# What to produce
When you reach the line containing "GpSimd was first." in the entries below, start writing out each line exactly, and stop after the line containing "### What to carry to other kernels".

# Entries provided
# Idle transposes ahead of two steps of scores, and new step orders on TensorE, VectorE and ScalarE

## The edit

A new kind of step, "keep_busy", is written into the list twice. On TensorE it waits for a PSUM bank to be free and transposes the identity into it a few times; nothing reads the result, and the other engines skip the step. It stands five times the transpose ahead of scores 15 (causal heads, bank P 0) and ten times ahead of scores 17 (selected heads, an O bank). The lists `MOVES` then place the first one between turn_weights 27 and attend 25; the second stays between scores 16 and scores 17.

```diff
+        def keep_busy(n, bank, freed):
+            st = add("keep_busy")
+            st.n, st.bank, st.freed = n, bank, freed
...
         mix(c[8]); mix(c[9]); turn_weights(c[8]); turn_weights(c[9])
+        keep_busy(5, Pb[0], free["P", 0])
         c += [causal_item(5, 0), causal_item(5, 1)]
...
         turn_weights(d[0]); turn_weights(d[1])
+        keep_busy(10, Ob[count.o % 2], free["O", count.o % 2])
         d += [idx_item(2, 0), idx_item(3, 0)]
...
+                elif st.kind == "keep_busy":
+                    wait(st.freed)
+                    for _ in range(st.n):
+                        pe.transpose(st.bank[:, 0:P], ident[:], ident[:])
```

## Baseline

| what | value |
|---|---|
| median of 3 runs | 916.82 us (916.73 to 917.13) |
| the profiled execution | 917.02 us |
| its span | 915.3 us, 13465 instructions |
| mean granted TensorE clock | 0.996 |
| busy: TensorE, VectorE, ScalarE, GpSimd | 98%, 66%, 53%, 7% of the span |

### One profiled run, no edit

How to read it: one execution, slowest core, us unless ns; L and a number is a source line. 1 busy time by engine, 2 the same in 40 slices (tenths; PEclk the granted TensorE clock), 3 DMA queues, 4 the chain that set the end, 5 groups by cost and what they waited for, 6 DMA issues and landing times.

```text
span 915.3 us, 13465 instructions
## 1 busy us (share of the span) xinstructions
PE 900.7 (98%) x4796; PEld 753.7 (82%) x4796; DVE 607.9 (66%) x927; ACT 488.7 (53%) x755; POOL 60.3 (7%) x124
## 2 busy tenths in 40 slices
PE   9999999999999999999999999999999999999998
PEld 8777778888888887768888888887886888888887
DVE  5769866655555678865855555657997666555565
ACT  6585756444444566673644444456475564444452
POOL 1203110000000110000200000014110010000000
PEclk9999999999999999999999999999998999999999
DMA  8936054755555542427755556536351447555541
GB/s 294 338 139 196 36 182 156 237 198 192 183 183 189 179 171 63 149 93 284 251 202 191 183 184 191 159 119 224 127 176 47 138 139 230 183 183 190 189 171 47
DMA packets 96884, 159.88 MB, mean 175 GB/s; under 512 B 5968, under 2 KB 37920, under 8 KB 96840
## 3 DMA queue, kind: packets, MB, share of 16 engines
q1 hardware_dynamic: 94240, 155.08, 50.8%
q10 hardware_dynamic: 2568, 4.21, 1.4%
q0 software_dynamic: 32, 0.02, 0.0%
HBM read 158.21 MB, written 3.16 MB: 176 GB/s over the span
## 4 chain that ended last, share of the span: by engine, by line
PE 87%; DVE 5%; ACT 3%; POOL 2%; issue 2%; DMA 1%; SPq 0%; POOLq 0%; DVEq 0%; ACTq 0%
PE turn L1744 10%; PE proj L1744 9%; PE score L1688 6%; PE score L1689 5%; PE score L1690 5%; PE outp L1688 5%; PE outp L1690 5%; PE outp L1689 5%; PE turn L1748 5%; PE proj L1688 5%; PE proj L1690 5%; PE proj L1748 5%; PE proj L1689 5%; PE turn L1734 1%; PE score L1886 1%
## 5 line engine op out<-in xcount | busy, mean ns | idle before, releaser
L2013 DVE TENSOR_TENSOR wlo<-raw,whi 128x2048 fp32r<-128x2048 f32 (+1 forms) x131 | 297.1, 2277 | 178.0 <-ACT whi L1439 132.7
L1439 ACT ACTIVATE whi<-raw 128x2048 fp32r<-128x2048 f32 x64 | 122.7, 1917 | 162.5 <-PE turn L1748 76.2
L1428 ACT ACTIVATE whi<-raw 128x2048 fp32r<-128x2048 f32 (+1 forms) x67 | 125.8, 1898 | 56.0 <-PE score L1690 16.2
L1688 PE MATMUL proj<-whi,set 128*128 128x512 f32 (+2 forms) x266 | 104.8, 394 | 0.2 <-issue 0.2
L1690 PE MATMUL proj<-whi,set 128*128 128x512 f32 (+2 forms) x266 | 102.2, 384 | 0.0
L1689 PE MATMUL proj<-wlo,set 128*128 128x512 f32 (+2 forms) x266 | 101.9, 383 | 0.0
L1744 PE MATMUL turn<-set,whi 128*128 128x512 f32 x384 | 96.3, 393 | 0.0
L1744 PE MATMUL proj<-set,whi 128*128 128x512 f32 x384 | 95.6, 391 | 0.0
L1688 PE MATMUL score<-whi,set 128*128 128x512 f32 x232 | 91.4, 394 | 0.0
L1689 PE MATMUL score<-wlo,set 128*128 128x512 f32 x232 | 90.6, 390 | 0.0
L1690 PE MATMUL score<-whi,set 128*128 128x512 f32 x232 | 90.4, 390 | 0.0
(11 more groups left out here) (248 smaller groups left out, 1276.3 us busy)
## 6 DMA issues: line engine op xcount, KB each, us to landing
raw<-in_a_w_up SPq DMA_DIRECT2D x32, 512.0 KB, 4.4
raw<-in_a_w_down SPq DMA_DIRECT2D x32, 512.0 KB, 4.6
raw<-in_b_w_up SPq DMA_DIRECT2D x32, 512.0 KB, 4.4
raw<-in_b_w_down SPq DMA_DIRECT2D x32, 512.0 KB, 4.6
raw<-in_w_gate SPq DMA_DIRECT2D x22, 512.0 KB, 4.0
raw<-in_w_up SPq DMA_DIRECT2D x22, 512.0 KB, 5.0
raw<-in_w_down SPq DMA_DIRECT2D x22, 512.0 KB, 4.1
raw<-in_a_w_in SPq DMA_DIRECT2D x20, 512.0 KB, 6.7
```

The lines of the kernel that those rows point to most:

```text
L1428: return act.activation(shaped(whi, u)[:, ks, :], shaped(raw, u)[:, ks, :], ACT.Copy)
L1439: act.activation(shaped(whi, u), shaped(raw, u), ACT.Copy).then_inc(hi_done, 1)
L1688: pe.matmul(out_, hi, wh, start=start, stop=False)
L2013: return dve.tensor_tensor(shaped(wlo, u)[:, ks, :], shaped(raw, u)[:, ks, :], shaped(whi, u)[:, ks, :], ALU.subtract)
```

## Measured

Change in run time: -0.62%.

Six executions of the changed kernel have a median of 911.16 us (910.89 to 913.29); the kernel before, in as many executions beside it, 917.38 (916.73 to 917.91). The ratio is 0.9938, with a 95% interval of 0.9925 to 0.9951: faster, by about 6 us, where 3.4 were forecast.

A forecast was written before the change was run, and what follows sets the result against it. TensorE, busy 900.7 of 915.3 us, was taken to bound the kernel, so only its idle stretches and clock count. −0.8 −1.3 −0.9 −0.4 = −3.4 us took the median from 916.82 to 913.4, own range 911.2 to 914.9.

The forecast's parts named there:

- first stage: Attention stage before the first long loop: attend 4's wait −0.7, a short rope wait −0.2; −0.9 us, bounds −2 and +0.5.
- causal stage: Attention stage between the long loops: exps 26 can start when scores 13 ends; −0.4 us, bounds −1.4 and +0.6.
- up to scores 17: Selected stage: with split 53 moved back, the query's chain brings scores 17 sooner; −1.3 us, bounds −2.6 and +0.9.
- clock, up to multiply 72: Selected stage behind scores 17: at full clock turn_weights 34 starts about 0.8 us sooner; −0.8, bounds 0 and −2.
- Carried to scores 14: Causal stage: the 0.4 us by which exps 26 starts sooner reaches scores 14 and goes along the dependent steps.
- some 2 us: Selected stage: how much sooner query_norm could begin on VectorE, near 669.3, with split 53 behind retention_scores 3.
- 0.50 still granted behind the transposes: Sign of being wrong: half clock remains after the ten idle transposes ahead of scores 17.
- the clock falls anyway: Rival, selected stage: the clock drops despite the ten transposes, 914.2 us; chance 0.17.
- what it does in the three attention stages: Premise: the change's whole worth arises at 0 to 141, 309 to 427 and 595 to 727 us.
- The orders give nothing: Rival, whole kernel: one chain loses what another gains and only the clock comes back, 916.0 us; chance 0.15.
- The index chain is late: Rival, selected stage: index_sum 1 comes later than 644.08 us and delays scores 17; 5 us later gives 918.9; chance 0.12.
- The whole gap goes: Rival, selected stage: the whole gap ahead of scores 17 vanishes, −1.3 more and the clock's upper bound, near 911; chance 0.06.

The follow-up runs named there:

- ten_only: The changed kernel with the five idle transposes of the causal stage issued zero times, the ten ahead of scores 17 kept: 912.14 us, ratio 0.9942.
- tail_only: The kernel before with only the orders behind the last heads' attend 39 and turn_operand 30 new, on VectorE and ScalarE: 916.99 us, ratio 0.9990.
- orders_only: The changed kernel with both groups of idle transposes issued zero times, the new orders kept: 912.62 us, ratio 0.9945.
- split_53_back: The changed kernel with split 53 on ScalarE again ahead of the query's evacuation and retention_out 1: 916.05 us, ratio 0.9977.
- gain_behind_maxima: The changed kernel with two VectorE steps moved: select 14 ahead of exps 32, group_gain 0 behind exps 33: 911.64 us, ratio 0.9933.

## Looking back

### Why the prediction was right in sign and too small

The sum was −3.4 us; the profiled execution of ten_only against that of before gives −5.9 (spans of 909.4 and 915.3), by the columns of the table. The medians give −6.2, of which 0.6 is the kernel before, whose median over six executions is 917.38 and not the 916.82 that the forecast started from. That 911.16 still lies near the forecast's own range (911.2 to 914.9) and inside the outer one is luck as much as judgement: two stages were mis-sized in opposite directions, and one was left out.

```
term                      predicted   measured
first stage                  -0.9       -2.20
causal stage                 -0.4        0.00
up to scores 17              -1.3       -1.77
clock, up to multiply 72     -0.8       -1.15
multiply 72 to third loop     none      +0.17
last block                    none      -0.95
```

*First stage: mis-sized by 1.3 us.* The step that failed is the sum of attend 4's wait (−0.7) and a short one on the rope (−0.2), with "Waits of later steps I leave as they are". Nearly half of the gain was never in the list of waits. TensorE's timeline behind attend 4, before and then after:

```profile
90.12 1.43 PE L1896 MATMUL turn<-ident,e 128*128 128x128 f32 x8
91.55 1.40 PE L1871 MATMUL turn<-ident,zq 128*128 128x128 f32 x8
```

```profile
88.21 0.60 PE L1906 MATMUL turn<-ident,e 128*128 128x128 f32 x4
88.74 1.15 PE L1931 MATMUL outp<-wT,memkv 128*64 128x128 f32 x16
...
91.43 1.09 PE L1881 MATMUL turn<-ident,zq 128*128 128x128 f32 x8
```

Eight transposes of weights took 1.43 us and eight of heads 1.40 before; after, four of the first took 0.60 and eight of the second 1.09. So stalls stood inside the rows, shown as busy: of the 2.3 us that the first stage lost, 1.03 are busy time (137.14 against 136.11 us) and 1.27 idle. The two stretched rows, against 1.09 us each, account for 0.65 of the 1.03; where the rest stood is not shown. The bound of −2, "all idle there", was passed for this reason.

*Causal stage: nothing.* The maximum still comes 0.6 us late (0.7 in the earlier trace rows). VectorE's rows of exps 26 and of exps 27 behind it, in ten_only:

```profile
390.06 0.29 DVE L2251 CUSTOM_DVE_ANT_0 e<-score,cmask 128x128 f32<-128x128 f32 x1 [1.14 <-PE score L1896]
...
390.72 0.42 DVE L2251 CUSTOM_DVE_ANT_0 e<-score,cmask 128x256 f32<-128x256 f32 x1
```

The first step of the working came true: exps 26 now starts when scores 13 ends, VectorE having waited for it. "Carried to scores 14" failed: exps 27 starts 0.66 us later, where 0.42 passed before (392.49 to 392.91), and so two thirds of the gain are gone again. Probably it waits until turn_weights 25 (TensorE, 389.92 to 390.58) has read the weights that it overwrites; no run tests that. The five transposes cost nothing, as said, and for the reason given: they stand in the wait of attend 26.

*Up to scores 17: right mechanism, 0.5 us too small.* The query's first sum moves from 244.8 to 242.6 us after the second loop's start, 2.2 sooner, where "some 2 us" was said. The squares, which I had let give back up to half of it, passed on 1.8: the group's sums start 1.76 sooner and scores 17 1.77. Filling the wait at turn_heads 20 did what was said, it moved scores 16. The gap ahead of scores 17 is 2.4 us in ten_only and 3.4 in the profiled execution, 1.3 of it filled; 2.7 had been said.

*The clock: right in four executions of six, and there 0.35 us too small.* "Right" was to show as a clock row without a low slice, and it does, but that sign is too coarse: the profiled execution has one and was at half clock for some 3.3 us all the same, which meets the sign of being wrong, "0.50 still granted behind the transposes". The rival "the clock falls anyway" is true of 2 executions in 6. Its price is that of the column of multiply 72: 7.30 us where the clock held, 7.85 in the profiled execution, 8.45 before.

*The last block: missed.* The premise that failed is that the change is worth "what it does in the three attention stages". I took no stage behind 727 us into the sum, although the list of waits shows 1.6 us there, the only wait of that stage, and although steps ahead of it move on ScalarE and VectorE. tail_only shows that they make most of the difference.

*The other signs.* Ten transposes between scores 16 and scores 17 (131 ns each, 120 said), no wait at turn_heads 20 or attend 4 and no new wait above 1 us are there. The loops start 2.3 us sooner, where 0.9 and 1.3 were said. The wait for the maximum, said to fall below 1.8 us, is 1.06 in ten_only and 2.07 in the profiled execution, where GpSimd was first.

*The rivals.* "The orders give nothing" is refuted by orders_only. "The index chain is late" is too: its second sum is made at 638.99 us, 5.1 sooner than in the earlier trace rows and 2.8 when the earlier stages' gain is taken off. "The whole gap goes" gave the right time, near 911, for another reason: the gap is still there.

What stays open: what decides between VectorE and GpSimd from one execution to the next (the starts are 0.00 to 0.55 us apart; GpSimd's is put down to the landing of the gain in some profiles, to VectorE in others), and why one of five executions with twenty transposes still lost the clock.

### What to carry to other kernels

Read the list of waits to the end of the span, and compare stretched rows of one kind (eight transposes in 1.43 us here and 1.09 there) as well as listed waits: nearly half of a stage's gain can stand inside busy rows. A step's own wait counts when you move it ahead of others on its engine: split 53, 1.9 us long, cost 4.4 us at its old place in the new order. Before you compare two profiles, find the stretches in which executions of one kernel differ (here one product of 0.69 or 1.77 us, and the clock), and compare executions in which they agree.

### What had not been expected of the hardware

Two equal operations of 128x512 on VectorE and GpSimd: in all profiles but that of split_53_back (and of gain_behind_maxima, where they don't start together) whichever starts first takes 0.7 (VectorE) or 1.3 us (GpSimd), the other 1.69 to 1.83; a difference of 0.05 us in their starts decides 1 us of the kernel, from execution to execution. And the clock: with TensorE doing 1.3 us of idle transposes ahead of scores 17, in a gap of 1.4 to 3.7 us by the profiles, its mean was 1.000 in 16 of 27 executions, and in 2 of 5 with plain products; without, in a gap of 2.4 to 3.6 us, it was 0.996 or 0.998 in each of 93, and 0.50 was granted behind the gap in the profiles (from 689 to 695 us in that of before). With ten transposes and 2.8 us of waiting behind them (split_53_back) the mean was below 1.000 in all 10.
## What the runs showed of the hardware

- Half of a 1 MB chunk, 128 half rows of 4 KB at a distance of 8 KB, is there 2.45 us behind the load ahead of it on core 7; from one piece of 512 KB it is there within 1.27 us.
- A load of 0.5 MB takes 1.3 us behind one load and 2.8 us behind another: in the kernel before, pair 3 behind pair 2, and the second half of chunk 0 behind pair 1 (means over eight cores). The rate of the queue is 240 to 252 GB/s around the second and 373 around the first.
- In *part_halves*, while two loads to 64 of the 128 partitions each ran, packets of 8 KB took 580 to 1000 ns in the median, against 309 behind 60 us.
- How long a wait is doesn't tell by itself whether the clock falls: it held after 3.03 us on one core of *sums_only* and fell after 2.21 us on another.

# Reply
*The other signs.* Ten transposes between scores 16 and scores 17 (131 ns each, 120 said), no wait at turn_heads 20 or attend 4 and no new wait above 1 us are there. The loops start 2.3 us sooner, where 0.9 and 1.3 were said. The wait for the maximum, said to fall below 1.8 us, is 1.06 in ten_only and 2.07 in the profiled execution, where GpSimd was first.

*The rivals.* "The orders give nothing" is refuted by orders_only. "The index chain is late" is too: its second sum is made at 638.99 us, 5.1 sooner than in the earlier trace rows and 2.8 when the earlier stages' gain is taken off. "The whole gap goes" gave the right time, near 911, for another reason: the gap is still there.

What stays open: what decides between VectorE and GpSimd from one execution to the next (the starts are 0.00 to 0.55 us apart; GpSimd's is put down to the landing of the gain in some profiles, to VectorE in others), and why one of five executions with twenty transposes still lost the clock.

### What to carry to other kernels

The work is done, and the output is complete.